▶ _Activity_: Report the count of lines in the listing below that include the string "mult", with no other text.
────────
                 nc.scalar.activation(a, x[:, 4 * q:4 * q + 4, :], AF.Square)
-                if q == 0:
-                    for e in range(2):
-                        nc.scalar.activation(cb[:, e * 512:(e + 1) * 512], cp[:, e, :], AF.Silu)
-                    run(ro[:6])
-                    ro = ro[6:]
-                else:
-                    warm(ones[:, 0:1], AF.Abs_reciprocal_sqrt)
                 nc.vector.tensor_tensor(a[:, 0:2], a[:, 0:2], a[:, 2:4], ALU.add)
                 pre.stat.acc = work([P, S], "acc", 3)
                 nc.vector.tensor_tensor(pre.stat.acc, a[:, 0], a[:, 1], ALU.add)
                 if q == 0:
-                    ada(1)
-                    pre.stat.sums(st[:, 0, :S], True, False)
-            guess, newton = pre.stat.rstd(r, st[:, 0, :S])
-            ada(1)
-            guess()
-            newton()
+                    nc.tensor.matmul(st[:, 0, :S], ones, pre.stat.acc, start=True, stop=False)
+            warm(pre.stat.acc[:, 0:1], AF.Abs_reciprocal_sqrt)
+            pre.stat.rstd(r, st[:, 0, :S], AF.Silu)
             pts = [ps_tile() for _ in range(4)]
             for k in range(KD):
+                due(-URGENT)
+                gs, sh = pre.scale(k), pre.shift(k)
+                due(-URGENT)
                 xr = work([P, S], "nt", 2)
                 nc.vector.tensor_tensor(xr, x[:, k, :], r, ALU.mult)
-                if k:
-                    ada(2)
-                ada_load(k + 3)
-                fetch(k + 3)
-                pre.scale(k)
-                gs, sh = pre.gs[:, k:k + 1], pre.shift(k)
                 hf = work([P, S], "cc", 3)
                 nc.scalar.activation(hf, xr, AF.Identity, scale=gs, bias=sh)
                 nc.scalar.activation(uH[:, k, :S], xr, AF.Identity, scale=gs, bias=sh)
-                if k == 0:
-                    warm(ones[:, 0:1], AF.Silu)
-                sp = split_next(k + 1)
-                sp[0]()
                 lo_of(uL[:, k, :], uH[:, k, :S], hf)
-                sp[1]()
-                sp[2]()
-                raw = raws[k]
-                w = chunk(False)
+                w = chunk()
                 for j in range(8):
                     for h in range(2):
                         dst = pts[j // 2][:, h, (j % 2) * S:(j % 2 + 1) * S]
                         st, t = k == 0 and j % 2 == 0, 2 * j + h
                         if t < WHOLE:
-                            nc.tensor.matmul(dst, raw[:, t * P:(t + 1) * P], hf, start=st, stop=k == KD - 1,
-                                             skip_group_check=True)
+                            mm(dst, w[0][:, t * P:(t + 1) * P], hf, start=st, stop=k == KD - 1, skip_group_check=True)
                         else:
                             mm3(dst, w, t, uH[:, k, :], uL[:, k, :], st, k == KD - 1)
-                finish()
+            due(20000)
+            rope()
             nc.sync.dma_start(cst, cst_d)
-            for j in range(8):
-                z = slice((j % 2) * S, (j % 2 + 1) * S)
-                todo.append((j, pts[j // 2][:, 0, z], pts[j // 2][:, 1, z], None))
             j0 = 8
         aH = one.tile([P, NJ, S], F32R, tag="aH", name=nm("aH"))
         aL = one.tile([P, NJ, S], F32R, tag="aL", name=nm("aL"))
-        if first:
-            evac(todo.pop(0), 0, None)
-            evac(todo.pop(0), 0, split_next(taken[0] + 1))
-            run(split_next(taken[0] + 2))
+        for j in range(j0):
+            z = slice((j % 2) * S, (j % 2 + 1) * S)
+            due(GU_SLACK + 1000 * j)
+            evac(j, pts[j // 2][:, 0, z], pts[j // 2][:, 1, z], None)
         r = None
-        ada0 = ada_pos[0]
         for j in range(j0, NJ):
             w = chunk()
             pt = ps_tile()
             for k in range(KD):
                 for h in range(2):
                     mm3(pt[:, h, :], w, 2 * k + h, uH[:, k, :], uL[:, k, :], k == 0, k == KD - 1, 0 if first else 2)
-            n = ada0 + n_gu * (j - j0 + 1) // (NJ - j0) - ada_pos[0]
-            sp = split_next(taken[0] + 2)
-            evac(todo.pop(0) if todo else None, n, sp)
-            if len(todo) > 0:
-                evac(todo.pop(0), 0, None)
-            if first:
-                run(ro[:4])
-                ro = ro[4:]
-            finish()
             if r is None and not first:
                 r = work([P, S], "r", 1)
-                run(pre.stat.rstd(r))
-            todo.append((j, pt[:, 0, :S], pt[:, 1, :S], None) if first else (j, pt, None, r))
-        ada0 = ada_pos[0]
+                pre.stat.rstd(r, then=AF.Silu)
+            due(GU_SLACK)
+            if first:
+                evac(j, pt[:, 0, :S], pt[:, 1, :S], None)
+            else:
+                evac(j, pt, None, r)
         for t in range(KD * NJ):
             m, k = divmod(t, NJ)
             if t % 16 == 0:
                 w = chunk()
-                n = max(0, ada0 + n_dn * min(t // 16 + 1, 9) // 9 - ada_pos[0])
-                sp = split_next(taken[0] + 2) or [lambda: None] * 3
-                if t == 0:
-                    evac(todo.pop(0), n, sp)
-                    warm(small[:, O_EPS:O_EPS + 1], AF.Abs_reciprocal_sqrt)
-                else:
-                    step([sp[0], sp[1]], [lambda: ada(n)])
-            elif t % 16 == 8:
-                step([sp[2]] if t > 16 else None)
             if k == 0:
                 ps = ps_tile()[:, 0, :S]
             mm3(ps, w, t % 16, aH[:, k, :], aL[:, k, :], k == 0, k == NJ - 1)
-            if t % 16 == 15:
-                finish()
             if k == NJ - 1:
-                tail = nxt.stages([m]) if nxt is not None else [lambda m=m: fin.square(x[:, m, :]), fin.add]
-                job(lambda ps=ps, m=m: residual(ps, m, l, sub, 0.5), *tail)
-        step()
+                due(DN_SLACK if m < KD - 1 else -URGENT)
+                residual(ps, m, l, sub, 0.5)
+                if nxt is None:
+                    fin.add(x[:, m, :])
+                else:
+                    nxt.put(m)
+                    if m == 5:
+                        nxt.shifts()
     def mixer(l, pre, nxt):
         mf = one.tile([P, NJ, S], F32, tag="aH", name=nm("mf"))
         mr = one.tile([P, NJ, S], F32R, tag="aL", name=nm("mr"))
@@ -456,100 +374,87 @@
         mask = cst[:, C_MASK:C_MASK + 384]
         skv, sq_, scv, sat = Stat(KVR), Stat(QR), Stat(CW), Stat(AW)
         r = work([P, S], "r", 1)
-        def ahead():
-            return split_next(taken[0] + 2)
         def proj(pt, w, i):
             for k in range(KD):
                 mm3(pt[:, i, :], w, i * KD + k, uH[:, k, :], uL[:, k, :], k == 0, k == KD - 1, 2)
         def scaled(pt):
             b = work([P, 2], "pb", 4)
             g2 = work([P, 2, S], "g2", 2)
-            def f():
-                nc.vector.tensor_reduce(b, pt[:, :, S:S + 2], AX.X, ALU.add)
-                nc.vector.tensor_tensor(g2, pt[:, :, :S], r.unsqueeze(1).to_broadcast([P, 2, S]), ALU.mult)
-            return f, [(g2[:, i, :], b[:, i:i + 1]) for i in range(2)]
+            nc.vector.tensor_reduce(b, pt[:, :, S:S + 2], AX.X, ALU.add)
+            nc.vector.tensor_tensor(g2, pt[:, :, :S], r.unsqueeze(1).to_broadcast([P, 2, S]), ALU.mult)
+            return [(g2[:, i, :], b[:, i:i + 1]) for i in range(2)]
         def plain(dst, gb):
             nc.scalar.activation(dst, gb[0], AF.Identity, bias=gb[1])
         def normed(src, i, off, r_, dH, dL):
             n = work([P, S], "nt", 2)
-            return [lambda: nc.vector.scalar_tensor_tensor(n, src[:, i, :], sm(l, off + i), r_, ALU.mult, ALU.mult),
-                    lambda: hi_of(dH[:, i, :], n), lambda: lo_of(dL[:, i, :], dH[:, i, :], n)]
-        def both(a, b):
────────
▶ _Written response_: 4